TO DO.
Begin at the line below that contains "is used nowhere". Repeat it and all remaining lines of the records exactly.

(Stored entries)
##########
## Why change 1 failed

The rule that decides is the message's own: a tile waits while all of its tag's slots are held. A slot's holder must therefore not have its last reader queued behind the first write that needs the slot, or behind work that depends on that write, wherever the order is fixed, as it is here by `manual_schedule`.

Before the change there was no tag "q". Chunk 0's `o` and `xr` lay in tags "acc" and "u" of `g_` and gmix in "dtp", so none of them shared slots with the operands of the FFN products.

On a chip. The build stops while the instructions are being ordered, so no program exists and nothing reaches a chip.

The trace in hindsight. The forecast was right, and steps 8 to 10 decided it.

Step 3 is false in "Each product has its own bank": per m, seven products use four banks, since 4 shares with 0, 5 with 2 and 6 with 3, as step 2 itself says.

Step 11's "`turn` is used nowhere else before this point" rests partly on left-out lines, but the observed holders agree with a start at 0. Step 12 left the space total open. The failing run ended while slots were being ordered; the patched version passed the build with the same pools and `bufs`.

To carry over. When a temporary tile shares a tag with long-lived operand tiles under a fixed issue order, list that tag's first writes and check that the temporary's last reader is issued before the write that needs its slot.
##########
RESPONSE FOR THIS EXERCISE.
Step 11's "`turn` is used nowhere else before this point" rests partly on left-out lines, but the observed holders agree with a start at 0. Step 12 left the space total open. The failing run ended while slots were being ordered; the patched version passed the build with the same pools and `bufs`.

To carry over. When a temporary tile shares a tag with long-lived operand tiles under a fixed issue order, list that tag's first writes and check that the temporary's last reader is issued before the write that needs its slot.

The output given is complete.